**WHAT THIS TASK INVOLVES**:
Nothing in the data may change. Copy all of it exactly.

(Dataset entries)
============

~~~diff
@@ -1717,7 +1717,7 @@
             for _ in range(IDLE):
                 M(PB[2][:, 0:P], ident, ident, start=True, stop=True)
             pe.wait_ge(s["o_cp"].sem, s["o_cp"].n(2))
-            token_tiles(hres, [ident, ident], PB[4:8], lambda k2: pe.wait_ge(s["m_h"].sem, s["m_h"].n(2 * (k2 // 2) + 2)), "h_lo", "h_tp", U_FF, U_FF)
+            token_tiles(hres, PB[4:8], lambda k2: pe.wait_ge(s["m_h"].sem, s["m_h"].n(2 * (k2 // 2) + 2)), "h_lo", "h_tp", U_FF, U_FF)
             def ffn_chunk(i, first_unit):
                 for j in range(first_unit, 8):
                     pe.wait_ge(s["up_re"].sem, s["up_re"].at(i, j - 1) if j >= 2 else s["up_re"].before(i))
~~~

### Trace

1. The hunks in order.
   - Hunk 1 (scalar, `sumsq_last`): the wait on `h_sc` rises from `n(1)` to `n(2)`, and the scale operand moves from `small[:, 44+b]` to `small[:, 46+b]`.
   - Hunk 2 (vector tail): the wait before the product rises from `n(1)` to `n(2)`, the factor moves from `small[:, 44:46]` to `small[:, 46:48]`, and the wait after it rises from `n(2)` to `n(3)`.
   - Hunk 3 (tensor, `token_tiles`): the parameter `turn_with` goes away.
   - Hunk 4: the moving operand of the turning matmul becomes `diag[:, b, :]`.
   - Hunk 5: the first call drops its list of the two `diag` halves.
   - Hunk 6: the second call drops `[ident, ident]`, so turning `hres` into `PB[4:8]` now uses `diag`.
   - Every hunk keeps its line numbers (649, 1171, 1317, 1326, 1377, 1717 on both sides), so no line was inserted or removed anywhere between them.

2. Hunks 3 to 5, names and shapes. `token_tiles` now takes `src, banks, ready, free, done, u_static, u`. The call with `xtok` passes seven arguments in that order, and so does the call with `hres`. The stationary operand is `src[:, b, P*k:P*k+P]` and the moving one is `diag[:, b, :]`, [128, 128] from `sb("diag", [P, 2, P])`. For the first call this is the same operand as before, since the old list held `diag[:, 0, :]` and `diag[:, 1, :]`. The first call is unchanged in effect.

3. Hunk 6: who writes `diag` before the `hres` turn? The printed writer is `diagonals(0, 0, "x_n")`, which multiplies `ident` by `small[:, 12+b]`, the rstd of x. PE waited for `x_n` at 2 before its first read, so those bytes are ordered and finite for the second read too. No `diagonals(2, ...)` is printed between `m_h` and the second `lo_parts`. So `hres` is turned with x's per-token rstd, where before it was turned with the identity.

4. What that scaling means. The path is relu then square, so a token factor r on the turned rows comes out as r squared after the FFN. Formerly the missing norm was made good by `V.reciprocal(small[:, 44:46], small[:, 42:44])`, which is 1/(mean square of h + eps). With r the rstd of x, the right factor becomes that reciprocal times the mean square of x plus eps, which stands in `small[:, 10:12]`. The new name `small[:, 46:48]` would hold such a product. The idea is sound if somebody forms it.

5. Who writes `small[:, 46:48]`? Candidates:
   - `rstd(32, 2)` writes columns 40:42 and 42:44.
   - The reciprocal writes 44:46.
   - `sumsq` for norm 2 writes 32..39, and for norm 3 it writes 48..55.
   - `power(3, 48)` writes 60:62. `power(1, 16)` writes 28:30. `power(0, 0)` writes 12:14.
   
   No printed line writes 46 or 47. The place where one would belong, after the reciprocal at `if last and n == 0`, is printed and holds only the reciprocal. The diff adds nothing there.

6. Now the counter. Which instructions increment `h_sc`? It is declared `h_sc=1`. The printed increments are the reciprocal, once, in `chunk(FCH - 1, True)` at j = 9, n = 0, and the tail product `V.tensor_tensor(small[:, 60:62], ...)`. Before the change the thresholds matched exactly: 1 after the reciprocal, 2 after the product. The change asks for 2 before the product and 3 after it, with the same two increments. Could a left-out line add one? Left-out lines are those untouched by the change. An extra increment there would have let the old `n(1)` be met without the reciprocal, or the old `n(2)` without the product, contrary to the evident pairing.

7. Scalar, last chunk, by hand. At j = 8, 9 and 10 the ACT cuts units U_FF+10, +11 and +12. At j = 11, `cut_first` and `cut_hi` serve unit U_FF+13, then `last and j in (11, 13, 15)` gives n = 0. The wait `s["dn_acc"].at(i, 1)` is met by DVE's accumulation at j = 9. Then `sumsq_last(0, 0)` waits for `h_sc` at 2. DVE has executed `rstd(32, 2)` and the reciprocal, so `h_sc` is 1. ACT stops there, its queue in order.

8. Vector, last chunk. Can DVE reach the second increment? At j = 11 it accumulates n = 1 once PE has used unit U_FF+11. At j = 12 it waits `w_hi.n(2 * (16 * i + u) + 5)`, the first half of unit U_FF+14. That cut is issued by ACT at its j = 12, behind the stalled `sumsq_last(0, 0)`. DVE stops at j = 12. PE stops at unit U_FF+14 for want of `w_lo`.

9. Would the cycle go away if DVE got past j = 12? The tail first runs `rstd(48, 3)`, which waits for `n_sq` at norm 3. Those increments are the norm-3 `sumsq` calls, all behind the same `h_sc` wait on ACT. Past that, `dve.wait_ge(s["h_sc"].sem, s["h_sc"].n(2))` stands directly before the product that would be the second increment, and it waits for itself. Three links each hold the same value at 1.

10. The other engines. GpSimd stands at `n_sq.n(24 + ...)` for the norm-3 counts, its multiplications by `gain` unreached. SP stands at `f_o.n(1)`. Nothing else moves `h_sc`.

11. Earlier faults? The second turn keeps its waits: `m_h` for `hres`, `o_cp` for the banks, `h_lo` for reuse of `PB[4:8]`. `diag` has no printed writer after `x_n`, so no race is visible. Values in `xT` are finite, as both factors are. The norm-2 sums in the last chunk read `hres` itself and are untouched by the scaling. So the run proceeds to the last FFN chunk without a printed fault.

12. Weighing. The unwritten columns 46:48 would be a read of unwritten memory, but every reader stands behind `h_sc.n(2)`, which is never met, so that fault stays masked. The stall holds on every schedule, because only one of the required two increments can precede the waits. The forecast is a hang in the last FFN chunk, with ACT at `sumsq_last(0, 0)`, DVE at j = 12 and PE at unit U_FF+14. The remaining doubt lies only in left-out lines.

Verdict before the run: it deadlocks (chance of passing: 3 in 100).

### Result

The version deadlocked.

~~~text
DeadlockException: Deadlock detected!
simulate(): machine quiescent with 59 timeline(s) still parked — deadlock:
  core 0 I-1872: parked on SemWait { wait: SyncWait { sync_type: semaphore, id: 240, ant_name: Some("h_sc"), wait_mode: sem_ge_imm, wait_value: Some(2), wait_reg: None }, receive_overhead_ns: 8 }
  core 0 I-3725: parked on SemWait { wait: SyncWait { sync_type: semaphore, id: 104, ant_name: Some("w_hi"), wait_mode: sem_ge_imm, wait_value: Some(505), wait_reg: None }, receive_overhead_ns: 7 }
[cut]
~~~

============

**SOLUTION TO THIS EXERCISE**:
~~~diff
@@ -1717,7 +1717,7 @@
             for _ in range(IDLE):
                 M(PB[2][:, 0:P], ident, ident, start=True, stop=True)
             pe.wait_ge(s["o_cp"].sem, s["o_cp"].n(2))
-            token_tiles(hres, [ident, ident], PB[4:8], lambda k2: pe.wait_ge(s["m_h"].sem, s["m_h"].n(2 * (k2 // 2) + 2)), "h_lo", "h_tp", U_FF, U_FF)
+            token_tiles(hres, PB[4:8], lambda k2: pe.wait_ge(s["m_h"].sem, s["m_h"].n(2 * (k2 // 2) + 2)), "h_lo", "h_tp", U_FF, U_FF)
             def ffn_chunk(i, first_unit):
                 for j in range(first_unit, 8):
                     pe.wait_ge(s["up_re"].sem, s["up_re"].at(i, j - 1) if j >= 2 else s["up_re"].before(i))
~~~

### Trace

1. The hunks in order.
   - Hunk 1 (scalar, `sumsq_last`): the wait on `h_sc` rises from `n(1)` to `n(2)`, and the scale operand moves from `small[:, 44+b]` to `small[:, 46+b]`.
   - Hunk 2 (vector tail): the wait before the product rises from `n(1)` to `n(2)`, the factor moves from `small[:, 44:46]` to `small[:, 46:48]`, and the wait after it rises from `n(2)` to `n(3)`.
   - Hunk 3 (tensor, `token_tiles`): the parameter `turn_with` goes away.
   - Hunk 4: the moving operand of the turning matmul becomes `diag[:, b, :]`.
   - Hunk 5: the first call drops its list of the two `diag` halves.
   - Hunk 6: the second call drops `[ident, ident]`, so turning `hres` into `PB[4:8]` now uses `diag`.
   - Every hunk keeps its line numbers (649, 1171, 1317, 1326, 1377, 1717 on both sides), so no line was inserted or removed anywhere between them.

2. Hunks 3 to 5, names and shapes. `token_tiles` now takes `src, banks, ready, free, done, u_static, u`. The call with `xtok` passes seven arguments in that order, and so does the call with `hres`. The stationary operand is `src[:, b, P*k:P*k+P]` and the moving one is `diag[:, b, :]`, [128, 128] from `sb("diag", [P, 2, P])`. For the first call this is the same operand as before, since the old list held `diag[:, 0, :]` and `diag[:, 1, :]`. The first call is unchanged in effect.

3. Hunk 6: who writes `diag` before the `hres` turn? The printed writer is `diagonals(0, 0, "x_n")`, which multiplies `ident` by `small[:, 12+b]`, the rstd of x. PE waited for `x_n` at 2 before its first read, so those bytes are ordered and finite for the second read too. No `diagonals(2, ...)` is printed between `m_h` and the second `lo_parts`. So `hres` is turned with x's per-token rstd, where before it was turned with the identity.

4. What that scaling means. The path is relu then square, so a token factor r on the turned rows comes out as r squared after the FFN. Formerly the missing norm was made good by `V.reciprocal(small[:, 44:46], small[:, 42:44])`, which is 1/(mean square of h + eps). With r the rstd of x, the right factor becomes that reciprocal times the mean square of x plus eps, which stands in `small[:, 10:12]`. The new name `small[:, 46:48]` would hold such a product. The idea is sound if somebody forms it.

5. Who writes `small[:, 46:48]`? Candidates:
   - `rstd(32, 2)` writes columns 40:42 and 42:44.
   - The reciprocal writes 44:46.
   - `sumsq` for norm 2 writes 32..39, and for norm 3 it writes 48..55.
   - `power(3, 48)` writes 60:62. `power(1, 16)` writes 28:30. `power(0, 0)` writes 12:14.
   
   No printed line writes 46 or 47. The place where one would belong, after the reciprocal at `if last and n == 0`, is printed and holds only the reciprocal. The diff adds nothing there.

6. Now the counter. Which instructions increment `h_sc`? It is declared `h_sc=1`. The printed increments are the reciprocal, once, in `chunk(FCH - 1, True)` at j = 9, n = 0, and the tail product `V.tensor_tensor(small[:, 60:62], ...)`. Before the change the thresholds matched exactly: 1 after the reciprocal, 2 after the product. The change asks for 2 before the product and 3 after it, with the same two increments. Could a left-out line add one? Left-out lines are those untouched by the change. An extra increment there would have let the old `n(1)` be met without the reciprocal, or the old `n(2)` without the product, contrary to the evident pairing.

7. Scalar, last chunk, by hand. At j = 8, 9 and 10 the ACT cuts units U_FF+10, +11 and +12. At j = 11, `cut_first` and `cut_hi` serve unit U_FF+13, then `last and j in (11, 13, 15)` gives n = 0. The wait `s["dn_acc"].at(i, 1)` is met by DVE's accumulation at j = 9. Then `sumsq_last(0, 0)` waits for `h_sc` at 2. DVE has executed `rstd(32, 2)` and the reciprocal, so `h_sc` is 1. ACT stops there, its queue in order.

8. Vector, last chunk. Can DVE reach the second increment? At j = 11 it accumulates n = 1 once PE has used unit U_FF+11. At j = 12 it waits `w_hi.n(2 * (16 * i + u) + 5)`, the first half of unit U_FF+14. That cut is issued by ACT at its j = 12, behind the stalled `sumsq_last(0, 0)`. DVE stops at j = 12. PE stops at unit U_FF+14 for want of `w_lo`.

9. Would the cycle go away if DVE got past j = 12? The tail first runs `rstd(48, 3)`, which waits for `n_sq` at norm 3. Those increments are the norm-3 `sumsq` calls, all behind the same `h_sc` wait on ACT. Past that, `dve.wait_ge(s["h_sc"].sem, s["h_sc"].n(2))` stands directly before the product that would be the second increment, and it waits for itself. Three links each hold the same value at 1.

10. The other engines. GpSimd stands at `n_sq.n(24 + ...)` for the norm-3 counts, its multiplications by `gain` unreached. SP stands at `f_o.n(1)`. Nothing else moves `h_sc`.

11. Earlier faults? The second turn keeps its waits: `m_h` for `hres`, `o_cp` for the banks, `h_lo` for reuse of `PB[4:8]`. `diag` has no printed writer after `x_n`, so no race is visible. Values in `xT` are finite, as both factors are. The norm-2 sums in the last chunk read `hres` itself and are untouched by the scaling. So the run proceeds to the last FFN chunk without a printed fault.

12. Weighing. The unwritten columns 46:48 would be a read of unwritten memory, but every reader stands behind `h_sc.n(2)`, which is never met, so that fault stays masked. The stall holds on every schedule, because only one of the required two increments can precede the waits. The forecast is a hang in the last FFN chunk, with ACT at `sumsq_last(0, 0)`, DVE at j = 12 and PE at unit U_FF+14. The remaining doubt lies only in left-out lines.

Verdict before the run: it deadlocks (chance of passing: 3 in 100).

### Result

The version deadlocked.

~~~text
DeadlockException: Deadlock detected!
simulate(): machine quiescent with 59 timeline(s) still parked — deadlock:
  core 0 I-1872: parked on SemWait { wait: SyncWait { sync_type: semaphore, id: 240, ant_name: Some("h_sc"), wait_mode: sem_ge_imm, wait_value: Some(2), wait_reg: None }, receive_overhead_ns: 8 }
  core 0 I-3725: parked on SemWait { wait: SyncWait { sync_type: semaphore, id: 104, ant_name: Some("w_hi"), wait_mode: sem_ge_imm, wait_value: Some(505), wait_reg: None }, receive_overhead_ns: 7 }
[cut]
~~~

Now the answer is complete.